(DATA SHOWN Opens)
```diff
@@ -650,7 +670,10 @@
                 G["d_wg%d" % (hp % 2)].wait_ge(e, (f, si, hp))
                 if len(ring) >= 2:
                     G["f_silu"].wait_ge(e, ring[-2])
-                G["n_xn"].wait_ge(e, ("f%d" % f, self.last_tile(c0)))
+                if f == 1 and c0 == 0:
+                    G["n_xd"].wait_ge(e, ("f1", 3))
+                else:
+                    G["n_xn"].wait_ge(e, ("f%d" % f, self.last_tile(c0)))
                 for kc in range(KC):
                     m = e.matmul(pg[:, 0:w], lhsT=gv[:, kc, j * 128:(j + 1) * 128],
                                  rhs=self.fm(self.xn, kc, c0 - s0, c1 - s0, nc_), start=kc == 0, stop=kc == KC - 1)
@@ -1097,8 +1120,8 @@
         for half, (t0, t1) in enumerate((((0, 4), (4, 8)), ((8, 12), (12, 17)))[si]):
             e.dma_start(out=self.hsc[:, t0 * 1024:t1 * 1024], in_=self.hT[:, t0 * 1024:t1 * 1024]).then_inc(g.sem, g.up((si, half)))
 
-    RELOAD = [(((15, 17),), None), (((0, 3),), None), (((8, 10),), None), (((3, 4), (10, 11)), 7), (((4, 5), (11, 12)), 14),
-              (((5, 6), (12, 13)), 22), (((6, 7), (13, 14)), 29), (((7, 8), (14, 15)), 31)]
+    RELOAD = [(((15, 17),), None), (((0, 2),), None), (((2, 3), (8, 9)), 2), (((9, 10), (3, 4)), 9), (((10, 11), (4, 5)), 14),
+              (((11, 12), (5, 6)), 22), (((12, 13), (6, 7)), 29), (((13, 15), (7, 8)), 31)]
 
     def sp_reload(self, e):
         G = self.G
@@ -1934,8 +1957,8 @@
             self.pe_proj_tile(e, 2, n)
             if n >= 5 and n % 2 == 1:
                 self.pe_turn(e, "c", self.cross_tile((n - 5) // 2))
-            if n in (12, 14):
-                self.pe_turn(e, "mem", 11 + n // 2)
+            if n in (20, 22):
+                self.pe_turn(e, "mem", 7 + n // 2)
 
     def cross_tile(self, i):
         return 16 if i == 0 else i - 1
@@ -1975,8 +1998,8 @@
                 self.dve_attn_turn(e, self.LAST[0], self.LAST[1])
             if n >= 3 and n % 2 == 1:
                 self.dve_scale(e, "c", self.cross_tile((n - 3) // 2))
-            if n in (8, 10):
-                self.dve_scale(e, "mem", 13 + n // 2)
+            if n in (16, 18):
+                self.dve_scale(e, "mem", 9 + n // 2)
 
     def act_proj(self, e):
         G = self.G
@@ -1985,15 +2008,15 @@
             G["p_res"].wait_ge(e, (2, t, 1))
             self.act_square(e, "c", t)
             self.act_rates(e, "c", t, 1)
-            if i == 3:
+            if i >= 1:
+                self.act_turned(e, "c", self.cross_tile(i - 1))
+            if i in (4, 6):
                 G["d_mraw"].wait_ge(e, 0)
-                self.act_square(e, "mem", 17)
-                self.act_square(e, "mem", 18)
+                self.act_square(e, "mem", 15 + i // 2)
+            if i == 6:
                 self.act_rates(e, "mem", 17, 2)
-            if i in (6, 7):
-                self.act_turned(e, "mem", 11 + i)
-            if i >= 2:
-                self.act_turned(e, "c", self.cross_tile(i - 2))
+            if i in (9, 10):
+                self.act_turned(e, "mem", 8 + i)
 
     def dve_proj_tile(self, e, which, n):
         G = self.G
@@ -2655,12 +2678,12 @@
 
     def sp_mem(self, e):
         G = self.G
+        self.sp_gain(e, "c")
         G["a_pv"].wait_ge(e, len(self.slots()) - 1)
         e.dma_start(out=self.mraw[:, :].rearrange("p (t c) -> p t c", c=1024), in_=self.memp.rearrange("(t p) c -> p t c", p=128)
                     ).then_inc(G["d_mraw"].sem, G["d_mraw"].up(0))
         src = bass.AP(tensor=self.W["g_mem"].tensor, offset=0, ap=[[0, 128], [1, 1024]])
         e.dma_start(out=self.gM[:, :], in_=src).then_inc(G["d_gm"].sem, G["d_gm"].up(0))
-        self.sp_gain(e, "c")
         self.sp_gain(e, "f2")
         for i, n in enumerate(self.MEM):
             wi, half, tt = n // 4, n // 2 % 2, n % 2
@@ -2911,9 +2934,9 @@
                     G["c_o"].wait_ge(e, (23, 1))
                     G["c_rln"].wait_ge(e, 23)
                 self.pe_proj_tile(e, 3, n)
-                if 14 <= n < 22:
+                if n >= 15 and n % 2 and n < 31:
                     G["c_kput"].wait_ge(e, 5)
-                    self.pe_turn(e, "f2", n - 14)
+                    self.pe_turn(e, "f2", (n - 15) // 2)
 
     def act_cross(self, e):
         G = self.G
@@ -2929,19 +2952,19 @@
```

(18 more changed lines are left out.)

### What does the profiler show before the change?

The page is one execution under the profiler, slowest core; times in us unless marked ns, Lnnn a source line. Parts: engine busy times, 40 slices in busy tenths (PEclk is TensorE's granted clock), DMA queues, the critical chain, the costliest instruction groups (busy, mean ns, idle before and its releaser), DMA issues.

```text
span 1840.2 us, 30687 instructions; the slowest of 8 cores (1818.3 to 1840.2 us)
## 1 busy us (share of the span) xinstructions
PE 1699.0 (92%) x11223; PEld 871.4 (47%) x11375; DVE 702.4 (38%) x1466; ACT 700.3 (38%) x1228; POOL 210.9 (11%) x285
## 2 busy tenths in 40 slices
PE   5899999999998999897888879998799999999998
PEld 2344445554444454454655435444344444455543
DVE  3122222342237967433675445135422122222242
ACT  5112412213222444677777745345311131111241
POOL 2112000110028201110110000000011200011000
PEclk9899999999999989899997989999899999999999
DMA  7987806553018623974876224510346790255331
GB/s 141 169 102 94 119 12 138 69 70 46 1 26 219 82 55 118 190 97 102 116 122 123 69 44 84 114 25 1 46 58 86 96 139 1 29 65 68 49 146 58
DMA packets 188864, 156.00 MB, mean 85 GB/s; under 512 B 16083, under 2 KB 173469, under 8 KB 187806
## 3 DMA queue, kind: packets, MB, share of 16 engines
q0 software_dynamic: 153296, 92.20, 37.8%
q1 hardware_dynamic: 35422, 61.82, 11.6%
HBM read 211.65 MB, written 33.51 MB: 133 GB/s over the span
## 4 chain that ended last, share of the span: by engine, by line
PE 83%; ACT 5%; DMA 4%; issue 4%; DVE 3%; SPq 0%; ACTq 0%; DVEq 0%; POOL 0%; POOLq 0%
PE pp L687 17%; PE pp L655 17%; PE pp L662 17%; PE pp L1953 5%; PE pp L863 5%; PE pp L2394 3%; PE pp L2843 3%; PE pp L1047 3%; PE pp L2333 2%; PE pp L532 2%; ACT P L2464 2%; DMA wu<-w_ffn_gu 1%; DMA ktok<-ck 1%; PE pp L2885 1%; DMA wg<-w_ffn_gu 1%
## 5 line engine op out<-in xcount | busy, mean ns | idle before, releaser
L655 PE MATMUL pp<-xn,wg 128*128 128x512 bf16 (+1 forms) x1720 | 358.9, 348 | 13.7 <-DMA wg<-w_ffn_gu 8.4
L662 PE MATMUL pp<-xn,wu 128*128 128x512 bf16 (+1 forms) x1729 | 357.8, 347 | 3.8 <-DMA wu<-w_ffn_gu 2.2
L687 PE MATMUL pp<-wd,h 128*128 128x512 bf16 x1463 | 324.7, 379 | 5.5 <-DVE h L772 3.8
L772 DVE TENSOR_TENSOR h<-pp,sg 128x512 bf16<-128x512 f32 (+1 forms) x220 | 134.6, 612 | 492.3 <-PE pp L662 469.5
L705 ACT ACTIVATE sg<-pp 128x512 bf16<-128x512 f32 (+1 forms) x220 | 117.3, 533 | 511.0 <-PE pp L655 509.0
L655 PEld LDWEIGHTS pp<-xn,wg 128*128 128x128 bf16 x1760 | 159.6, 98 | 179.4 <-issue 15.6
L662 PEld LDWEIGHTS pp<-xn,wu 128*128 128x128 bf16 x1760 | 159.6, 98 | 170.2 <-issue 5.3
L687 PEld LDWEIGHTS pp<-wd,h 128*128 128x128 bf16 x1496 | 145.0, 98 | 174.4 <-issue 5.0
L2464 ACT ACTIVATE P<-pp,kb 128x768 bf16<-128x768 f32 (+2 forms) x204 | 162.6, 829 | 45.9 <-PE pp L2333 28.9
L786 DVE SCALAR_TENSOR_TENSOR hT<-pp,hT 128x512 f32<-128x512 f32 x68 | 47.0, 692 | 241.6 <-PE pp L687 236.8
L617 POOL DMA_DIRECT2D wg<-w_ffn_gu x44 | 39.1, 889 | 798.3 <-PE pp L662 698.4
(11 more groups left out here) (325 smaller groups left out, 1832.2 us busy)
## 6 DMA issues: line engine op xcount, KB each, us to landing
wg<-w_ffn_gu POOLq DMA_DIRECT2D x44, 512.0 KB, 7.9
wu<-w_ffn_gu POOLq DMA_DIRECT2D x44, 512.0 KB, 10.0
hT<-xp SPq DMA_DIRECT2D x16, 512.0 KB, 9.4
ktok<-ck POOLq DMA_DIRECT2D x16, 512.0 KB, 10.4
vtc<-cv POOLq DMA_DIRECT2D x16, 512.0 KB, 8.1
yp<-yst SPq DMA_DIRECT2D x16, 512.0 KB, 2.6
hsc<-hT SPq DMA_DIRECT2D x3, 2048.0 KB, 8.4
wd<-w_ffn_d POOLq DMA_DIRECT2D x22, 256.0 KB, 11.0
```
(DATA SHOWN Closes)
ABOUT THIS EXERCISE: Wherever the word "xcount" appears in the records above, copy that line.

RESPONSE TO THIS EXERCISE:
## 5 line engine op out<-in xcount | busy, mean ns | idle before, releaser
## 6 DMA issues: line engine op xcount, KB each, us to landing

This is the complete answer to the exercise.